# Work required
Pick each line containing "stores" out of the records.

# Data section
_ _ _ _ _ _ _

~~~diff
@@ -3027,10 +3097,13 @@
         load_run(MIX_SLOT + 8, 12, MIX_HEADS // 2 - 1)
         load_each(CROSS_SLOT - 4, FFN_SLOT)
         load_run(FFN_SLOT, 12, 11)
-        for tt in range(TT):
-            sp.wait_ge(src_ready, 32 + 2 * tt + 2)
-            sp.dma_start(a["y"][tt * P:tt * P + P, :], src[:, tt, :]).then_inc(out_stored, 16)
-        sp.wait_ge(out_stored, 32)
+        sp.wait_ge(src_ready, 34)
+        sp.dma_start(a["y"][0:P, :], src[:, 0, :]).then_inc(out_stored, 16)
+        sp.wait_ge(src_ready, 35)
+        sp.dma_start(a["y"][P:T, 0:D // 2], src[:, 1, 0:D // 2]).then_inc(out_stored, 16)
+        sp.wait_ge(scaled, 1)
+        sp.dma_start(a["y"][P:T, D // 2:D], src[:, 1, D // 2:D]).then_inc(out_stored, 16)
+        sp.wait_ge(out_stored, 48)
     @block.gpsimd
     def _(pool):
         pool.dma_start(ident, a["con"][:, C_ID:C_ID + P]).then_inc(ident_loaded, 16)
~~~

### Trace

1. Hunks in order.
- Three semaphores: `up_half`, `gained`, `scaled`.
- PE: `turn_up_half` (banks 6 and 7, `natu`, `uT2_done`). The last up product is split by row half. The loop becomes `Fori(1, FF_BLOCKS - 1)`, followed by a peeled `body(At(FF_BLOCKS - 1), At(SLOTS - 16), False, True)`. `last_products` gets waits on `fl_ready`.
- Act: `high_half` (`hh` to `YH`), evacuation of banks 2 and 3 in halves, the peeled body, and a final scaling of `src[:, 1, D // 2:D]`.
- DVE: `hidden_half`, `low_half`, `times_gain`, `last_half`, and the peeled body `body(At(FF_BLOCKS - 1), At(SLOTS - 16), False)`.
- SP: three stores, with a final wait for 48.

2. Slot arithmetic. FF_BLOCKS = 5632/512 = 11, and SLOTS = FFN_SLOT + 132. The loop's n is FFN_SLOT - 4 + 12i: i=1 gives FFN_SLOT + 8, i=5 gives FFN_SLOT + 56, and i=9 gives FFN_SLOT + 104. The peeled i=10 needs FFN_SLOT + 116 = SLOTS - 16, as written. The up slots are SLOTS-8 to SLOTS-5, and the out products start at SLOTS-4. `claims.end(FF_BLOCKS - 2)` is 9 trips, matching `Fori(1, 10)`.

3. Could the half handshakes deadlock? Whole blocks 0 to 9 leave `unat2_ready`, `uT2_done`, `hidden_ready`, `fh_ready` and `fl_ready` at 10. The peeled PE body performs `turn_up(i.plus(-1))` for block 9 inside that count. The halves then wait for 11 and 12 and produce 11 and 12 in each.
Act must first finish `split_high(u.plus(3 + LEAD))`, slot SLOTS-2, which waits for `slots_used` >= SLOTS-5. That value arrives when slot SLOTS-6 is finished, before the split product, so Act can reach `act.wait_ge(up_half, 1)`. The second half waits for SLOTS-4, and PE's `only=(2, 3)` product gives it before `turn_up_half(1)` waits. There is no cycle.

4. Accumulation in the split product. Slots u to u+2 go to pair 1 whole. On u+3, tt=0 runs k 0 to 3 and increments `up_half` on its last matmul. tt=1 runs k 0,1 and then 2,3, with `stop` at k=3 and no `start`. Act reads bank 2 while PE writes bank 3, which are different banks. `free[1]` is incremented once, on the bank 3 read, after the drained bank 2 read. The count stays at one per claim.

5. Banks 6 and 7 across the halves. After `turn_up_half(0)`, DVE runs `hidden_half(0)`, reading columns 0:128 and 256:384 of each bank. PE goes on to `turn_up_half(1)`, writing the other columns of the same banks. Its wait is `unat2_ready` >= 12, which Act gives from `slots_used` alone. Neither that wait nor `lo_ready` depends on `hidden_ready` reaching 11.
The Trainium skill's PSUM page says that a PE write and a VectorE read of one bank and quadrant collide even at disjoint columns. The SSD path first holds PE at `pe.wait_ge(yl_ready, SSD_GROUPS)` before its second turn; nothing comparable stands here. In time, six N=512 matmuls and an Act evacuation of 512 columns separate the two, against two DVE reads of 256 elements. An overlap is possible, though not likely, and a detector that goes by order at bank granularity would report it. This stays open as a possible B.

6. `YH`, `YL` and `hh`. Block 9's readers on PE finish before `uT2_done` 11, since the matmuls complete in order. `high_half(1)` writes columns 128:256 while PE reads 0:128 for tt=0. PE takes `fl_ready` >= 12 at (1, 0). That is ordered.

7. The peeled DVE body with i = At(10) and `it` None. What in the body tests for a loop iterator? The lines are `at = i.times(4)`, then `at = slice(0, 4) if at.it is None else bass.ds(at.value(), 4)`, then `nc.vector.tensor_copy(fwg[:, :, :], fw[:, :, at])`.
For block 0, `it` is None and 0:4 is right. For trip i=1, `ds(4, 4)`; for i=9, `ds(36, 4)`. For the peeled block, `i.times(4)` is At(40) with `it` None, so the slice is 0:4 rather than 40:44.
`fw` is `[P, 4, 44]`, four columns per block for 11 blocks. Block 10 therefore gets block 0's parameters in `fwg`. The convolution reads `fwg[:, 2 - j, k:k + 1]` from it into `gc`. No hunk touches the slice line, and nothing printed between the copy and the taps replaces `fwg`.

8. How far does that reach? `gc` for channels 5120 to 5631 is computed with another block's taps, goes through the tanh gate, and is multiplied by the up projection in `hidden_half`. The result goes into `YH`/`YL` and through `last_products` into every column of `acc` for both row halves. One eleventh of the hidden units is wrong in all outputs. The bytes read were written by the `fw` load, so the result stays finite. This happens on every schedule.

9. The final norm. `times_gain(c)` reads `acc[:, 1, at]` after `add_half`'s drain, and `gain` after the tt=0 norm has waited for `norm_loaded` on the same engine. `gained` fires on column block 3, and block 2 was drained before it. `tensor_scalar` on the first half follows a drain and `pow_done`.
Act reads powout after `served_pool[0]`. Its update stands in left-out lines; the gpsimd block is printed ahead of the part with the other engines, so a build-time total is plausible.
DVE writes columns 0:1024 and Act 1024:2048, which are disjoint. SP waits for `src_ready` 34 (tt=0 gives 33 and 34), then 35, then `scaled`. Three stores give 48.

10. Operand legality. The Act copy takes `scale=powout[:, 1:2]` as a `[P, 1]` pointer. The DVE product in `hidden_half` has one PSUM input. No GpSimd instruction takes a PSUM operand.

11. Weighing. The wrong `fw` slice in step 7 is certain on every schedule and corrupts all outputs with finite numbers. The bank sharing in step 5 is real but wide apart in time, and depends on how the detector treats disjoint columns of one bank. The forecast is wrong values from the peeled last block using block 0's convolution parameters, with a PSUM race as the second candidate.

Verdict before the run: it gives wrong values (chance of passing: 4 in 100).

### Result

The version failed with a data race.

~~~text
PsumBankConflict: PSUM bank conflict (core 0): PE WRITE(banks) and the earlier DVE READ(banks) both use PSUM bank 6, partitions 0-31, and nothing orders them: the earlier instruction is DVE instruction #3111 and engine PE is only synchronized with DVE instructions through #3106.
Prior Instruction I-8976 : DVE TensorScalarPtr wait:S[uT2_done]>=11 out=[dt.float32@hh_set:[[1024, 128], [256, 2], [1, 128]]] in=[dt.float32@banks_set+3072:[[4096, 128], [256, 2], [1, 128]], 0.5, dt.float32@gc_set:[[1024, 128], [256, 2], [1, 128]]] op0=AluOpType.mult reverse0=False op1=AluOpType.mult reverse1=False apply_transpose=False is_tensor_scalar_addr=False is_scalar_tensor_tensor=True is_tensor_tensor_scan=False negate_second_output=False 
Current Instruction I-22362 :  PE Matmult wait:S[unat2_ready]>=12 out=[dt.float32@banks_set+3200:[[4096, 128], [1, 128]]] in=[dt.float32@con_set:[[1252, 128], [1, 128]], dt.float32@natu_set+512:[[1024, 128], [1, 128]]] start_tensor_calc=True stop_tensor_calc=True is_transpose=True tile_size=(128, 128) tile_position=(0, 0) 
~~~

_ _ _ _ _ _ _

# Result
- SP: three stores, with a final wait for 48.
DVE writes columns 0:1024 and Act 1024:2048, which are disjoint. SP waits for `src_ready` 34 (tt=0 gives 33 and 34), then 35, then `scaled`. Three stores give 48.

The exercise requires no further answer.